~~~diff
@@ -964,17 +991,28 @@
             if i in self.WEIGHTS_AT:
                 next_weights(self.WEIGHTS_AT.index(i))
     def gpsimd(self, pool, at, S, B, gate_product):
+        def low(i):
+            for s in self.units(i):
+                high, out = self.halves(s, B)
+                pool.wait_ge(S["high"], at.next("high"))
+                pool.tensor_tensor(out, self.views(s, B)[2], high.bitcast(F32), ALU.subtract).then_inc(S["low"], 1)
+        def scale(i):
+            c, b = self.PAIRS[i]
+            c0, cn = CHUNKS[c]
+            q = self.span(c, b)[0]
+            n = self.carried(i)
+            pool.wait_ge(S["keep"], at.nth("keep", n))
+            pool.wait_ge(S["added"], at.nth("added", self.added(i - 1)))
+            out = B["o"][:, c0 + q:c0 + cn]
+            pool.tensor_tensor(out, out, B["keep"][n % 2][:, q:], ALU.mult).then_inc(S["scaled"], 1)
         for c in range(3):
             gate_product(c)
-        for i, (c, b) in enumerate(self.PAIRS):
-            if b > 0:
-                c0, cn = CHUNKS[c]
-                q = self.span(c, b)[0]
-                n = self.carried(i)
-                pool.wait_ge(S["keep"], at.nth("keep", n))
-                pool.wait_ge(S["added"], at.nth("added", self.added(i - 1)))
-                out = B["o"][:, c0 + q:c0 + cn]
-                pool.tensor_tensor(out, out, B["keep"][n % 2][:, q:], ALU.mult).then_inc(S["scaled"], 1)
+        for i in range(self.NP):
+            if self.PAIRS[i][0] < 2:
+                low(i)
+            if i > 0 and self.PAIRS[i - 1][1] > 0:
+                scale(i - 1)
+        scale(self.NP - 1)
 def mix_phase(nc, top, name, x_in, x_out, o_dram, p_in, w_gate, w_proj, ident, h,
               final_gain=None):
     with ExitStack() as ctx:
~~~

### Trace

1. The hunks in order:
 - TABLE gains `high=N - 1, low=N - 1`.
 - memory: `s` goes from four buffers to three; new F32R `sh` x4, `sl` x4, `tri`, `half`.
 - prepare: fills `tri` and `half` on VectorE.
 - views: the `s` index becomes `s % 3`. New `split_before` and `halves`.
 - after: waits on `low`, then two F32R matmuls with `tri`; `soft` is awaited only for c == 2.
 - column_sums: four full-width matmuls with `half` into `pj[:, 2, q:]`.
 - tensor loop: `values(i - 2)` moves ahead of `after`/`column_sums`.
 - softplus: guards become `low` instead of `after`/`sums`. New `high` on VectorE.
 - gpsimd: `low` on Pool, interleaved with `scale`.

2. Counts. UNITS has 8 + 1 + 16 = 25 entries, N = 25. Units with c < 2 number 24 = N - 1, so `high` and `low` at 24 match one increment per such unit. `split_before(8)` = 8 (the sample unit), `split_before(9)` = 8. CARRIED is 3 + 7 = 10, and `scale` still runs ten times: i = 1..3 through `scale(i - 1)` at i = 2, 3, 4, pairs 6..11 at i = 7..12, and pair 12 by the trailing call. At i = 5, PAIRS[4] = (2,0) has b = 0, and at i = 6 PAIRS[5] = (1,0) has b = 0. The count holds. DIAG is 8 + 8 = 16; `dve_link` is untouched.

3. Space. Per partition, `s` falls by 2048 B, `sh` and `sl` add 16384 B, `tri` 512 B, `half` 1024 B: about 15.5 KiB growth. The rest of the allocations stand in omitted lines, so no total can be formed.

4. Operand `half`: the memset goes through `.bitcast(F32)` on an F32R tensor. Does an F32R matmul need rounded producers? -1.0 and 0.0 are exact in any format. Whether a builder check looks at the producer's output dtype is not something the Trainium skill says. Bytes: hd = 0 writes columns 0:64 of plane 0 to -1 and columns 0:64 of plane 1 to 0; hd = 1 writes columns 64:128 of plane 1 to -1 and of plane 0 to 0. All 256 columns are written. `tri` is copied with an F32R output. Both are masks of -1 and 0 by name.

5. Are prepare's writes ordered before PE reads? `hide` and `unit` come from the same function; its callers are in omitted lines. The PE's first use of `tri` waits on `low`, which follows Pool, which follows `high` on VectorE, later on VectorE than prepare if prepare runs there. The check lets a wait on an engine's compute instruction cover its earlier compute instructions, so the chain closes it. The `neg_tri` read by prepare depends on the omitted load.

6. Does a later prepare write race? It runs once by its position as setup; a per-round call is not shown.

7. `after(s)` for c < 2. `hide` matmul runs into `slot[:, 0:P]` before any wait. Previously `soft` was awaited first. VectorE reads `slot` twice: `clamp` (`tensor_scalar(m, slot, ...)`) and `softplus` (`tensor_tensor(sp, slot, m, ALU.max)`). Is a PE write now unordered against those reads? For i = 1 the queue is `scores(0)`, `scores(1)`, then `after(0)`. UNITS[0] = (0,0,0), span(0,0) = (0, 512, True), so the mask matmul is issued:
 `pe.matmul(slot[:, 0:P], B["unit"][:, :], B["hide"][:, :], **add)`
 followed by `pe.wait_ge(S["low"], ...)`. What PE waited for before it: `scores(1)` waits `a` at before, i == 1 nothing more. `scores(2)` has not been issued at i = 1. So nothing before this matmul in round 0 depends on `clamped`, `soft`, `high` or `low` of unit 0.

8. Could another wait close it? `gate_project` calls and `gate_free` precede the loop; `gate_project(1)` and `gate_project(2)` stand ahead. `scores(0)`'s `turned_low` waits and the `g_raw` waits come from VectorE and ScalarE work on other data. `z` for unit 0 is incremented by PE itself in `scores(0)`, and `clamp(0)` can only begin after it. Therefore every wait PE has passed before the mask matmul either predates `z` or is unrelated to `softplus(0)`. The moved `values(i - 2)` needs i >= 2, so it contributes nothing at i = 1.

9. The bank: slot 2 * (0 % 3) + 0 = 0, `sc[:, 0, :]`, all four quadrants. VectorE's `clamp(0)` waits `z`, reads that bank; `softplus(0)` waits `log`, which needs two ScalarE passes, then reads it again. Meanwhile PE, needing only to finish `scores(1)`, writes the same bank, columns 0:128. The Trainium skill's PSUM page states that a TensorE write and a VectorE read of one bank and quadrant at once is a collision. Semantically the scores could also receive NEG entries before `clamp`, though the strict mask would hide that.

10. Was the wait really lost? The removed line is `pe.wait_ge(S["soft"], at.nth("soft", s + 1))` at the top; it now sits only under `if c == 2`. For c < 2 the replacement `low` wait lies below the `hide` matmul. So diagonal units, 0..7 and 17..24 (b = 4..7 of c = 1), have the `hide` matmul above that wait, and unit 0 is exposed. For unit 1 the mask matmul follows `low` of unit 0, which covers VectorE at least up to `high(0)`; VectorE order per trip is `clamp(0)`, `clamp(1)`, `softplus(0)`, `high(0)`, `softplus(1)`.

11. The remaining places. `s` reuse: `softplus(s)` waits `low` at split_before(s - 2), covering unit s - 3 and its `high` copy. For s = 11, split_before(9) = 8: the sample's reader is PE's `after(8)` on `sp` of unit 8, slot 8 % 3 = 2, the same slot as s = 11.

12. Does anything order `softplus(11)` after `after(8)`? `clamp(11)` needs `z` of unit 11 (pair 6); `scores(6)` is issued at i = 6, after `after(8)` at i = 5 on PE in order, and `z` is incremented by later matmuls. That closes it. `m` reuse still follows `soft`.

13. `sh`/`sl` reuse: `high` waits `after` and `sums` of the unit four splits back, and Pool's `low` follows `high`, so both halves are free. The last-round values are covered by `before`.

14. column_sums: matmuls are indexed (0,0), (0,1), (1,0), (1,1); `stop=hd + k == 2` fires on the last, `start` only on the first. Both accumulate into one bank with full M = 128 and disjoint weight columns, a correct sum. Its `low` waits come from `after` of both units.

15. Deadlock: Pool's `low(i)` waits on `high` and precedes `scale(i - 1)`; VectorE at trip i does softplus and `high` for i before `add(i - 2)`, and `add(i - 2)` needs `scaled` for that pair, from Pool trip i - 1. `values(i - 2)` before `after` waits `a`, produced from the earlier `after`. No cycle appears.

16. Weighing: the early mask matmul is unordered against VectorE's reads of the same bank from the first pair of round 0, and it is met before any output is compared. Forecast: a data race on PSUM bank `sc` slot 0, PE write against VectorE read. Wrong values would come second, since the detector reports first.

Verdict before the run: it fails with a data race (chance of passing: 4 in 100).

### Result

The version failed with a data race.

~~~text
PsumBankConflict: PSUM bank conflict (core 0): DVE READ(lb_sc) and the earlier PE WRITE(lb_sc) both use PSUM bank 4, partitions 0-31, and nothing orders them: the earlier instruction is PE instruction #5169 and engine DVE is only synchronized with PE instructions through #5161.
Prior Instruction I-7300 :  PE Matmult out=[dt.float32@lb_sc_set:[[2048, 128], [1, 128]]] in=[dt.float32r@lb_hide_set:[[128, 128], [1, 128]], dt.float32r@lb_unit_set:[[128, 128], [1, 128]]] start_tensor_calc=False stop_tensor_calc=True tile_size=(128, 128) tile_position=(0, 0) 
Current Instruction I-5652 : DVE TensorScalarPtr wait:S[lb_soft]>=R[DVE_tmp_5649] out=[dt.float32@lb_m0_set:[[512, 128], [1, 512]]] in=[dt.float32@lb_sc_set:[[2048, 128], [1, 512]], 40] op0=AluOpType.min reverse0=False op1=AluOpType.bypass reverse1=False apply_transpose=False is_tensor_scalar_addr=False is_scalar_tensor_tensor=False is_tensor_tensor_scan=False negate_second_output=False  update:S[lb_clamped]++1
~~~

==

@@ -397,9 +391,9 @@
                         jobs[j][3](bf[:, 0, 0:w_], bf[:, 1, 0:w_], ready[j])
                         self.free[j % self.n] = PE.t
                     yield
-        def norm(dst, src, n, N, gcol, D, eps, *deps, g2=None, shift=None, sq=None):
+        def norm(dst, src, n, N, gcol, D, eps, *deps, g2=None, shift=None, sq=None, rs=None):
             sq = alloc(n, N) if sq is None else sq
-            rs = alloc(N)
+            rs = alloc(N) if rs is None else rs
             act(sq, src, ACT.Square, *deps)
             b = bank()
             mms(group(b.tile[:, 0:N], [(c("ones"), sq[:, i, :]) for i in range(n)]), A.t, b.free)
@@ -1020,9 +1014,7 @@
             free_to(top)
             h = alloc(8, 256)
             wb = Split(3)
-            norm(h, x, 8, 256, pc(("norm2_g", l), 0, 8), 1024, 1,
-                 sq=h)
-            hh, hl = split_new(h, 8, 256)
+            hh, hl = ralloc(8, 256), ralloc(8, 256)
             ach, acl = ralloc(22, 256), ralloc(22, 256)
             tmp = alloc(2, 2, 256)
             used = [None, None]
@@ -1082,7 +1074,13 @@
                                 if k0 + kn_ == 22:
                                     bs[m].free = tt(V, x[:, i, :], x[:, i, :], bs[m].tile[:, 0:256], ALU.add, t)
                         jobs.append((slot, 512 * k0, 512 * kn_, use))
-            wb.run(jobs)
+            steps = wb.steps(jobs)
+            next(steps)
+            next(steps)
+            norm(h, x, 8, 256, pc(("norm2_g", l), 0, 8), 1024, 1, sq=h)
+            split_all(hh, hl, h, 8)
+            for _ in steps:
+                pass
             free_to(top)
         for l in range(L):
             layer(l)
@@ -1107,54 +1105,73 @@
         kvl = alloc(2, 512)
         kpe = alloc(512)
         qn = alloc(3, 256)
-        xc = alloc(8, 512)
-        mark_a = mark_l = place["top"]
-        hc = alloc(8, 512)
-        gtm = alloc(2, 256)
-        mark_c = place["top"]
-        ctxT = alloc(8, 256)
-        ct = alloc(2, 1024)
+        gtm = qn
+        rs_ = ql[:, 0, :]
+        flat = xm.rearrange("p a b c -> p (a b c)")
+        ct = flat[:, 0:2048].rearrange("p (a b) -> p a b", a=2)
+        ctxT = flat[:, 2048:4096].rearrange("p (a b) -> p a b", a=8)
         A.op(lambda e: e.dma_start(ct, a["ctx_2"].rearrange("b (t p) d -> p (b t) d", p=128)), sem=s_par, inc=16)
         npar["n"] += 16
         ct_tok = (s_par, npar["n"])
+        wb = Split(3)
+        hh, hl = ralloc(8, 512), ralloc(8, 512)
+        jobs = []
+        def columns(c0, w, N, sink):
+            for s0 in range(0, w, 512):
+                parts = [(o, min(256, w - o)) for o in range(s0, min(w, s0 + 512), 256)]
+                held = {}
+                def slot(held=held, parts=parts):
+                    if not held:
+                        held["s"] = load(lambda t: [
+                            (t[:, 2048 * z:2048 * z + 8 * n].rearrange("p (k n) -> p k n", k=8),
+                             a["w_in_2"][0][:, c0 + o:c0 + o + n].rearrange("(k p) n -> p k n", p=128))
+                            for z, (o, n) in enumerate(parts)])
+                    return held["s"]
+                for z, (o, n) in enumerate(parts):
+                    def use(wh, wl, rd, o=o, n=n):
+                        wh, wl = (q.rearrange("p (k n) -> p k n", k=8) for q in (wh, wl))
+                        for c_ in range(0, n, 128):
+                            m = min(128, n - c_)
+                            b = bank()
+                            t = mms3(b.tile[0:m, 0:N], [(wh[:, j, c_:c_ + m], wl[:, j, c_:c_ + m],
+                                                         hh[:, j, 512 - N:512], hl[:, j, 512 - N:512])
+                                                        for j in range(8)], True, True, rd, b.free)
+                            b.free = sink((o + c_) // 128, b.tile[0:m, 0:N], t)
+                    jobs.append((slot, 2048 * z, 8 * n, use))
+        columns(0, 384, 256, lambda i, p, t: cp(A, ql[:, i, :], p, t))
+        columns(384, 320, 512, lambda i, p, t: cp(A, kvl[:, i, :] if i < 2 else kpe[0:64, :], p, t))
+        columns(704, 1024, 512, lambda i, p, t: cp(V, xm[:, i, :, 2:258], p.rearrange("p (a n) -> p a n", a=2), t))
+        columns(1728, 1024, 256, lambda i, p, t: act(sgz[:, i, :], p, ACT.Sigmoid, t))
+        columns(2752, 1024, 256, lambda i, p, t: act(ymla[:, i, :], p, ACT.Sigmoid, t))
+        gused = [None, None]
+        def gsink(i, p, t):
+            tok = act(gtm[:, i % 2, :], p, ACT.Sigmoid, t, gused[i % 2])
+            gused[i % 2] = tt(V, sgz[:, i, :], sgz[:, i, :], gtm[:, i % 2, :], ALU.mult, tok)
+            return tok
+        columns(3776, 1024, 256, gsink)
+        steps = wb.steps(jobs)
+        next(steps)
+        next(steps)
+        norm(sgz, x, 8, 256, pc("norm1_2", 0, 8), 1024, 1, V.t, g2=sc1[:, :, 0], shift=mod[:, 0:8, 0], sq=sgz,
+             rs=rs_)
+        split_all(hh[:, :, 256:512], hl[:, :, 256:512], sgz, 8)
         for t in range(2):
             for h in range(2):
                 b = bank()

### EXERCISE DETAILS
Where the line holding "16. Weighing: the" appears in the listing above, start reproducing exactly, and end with the line holding "Prior Instruction I-7300".

### EXERCISE RESPONSE
16. Weighing: the early mask matmul is unordered against VectorE's reads of the same bank from the first pair of round 0, and it is met before any output is compared. Forecast: a data race on PSUM bank `sc` slot 0, PE write against VectorE read. Wrong values would come second, since the detector reports first.

Verdict before the run: it fails with a data race (chance of passing: 4 in 100).

### Result

The version failed with a data race.

~~~text
PsumBankConflict: PSUM bank conflict (core 0): DVE READ(lb_sc) and the earlier PE WRITE(lb_sc) both use PSUM bank 4, partitions 0-31, and nothing orders them: the earlier instruction is PE instruction #5169 and engine DVE is only synchronized with PE instructions through #5161.
Prior Instruction I-7300 :  PE Matmult out=[dt.float32@lb_sc_set:[[2048, 128], [1, 128]]] in=[dt.float32r@lb_hide_set:[[128, 128], [1, 128]], dt.float32r@lb_unit_set:[[128, 128], [1, 128]]] start_tensor_calc=False stop_tensor_calc=True tile_size=(128, 128) tile_position=(0, 0) 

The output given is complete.